◆ WHAT IS REQUIRED ◆
Take every line containing "memory" out of the records.

─── DATA SHOWN ───

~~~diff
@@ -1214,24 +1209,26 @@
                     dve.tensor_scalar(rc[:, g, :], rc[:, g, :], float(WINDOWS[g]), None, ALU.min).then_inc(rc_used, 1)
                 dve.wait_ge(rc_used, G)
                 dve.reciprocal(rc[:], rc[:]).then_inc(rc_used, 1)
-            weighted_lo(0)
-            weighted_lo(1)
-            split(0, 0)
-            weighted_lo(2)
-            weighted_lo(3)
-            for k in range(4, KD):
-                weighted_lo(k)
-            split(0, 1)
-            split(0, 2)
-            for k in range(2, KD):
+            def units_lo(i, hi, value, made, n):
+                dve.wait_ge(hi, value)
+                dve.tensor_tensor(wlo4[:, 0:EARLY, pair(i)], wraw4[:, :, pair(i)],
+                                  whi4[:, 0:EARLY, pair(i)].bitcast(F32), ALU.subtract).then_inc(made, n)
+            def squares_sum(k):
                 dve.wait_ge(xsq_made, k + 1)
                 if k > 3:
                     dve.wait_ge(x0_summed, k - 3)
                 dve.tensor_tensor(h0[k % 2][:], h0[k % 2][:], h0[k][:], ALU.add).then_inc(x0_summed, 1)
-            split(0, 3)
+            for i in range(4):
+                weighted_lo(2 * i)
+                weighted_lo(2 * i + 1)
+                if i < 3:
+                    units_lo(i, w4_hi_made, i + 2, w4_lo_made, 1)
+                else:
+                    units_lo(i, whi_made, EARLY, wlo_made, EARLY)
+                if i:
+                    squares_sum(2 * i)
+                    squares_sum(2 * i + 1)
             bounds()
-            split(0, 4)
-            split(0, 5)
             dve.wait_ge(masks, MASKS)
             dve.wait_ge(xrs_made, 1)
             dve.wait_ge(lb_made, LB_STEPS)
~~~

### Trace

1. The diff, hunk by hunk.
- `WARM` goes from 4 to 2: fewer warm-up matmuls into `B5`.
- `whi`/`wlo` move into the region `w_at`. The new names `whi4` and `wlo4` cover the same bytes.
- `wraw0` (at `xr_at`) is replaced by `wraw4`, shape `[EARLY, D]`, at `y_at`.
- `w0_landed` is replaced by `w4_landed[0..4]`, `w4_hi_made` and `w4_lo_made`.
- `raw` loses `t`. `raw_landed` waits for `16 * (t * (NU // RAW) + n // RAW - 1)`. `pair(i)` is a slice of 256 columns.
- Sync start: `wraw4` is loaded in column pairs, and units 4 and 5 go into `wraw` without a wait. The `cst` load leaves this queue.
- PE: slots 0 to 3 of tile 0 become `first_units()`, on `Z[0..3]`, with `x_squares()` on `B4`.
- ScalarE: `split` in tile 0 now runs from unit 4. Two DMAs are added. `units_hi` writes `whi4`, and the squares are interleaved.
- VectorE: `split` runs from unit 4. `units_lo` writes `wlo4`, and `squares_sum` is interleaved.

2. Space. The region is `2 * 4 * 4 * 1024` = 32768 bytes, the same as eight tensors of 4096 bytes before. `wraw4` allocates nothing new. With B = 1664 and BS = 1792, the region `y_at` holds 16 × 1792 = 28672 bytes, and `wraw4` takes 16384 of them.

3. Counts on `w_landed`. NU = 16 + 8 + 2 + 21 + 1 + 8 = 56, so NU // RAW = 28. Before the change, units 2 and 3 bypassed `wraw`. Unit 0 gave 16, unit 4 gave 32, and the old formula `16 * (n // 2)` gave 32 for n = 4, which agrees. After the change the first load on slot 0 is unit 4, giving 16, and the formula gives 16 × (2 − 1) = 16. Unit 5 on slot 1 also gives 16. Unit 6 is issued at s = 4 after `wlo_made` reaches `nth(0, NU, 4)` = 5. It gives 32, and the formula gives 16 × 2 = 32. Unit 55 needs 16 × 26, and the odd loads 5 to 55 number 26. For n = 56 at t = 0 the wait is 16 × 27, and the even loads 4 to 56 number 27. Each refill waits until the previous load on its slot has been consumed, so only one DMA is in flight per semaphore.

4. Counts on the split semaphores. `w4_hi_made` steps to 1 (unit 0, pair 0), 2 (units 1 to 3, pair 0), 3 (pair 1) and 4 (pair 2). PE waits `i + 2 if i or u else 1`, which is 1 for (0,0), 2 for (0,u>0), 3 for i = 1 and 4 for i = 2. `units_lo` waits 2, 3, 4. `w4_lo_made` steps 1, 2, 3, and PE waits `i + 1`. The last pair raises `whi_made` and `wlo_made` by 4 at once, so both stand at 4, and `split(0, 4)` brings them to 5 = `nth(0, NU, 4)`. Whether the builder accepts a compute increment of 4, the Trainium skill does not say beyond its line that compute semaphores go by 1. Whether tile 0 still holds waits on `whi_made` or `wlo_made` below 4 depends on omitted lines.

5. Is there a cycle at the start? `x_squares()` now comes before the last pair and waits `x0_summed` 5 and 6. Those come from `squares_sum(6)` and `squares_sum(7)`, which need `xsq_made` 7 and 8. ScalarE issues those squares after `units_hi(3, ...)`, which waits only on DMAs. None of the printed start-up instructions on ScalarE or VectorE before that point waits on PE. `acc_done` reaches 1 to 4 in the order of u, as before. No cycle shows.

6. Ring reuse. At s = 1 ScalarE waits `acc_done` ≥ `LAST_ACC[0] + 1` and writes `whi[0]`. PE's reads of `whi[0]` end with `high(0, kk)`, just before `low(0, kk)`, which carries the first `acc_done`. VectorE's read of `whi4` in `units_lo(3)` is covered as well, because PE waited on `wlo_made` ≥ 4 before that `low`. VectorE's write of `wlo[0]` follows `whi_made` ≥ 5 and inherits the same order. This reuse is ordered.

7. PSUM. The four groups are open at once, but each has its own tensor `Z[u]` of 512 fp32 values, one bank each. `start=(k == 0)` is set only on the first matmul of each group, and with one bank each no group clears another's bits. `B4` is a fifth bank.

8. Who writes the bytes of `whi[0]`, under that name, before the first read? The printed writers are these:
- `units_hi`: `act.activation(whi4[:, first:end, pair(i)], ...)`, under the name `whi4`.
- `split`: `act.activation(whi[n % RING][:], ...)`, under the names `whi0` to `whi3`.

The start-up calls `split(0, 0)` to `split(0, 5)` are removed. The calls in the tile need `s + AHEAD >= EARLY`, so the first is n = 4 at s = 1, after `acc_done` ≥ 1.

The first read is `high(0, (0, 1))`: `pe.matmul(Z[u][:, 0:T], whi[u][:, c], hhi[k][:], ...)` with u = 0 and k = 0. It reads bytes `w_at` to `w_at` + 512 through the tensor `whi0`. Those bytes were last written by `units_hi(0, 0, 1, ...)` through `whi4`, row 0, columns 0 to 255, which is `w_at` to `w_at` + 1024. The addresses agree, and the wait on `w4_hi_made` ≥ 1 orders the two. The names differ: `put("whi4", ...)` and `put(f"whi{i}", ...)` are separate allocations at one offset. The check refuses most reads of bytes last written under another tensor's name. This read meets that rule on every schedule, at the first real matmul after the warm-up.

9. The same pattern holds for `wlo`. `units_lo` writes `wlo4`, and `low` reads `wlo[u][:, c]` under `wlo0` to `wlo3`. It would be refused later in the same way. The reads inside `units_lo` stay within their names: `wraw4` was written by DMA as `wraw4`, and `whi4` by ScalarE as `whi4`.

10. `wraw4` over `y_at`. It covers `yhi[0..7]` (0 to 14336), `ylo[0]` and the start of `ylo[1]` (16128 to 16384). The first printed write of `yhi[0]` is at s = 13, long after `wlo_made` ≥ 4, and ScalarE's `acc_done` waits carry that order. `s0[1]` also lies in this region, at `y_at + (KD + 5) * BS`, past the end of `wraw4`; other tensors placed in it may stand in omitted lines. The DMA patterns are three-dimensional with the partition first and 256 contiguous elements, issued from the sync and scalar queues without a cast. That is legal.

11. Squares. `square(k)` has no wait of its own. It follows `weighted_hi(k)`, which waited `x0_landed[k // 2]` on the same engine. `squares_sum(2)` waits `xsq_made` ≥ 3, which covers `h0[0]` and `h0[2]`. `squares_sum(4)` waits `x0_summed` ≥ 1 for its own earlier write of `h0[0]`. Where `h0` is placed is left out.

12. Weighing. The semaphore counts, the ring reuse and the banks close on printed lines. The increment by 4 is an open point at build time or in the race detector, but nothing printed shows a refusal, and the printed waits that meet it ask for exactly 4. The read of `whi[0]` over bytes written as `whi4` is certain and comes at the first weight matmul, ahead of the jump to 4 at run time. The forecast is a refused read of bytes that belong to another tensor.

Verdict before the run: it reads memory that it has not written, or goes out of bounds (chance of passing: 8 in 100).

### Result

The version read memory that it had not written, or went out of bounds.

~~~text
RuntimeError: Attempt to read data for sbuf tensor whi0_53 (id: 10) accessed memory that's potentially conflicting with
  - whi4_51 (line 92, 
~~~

───

◆ RESPONSE TO THE EXERCISE ◆
Verdict before the run: it reads memory that it has not written, or goes out of bounds (chance of passing: 8 in 100).
The version read memory that it had not written, or went out of bounds.
RuntimeError: Attempt to read data for sbuf tensor whi0_53 (id: 10) accessed memory that's potentially conflicting with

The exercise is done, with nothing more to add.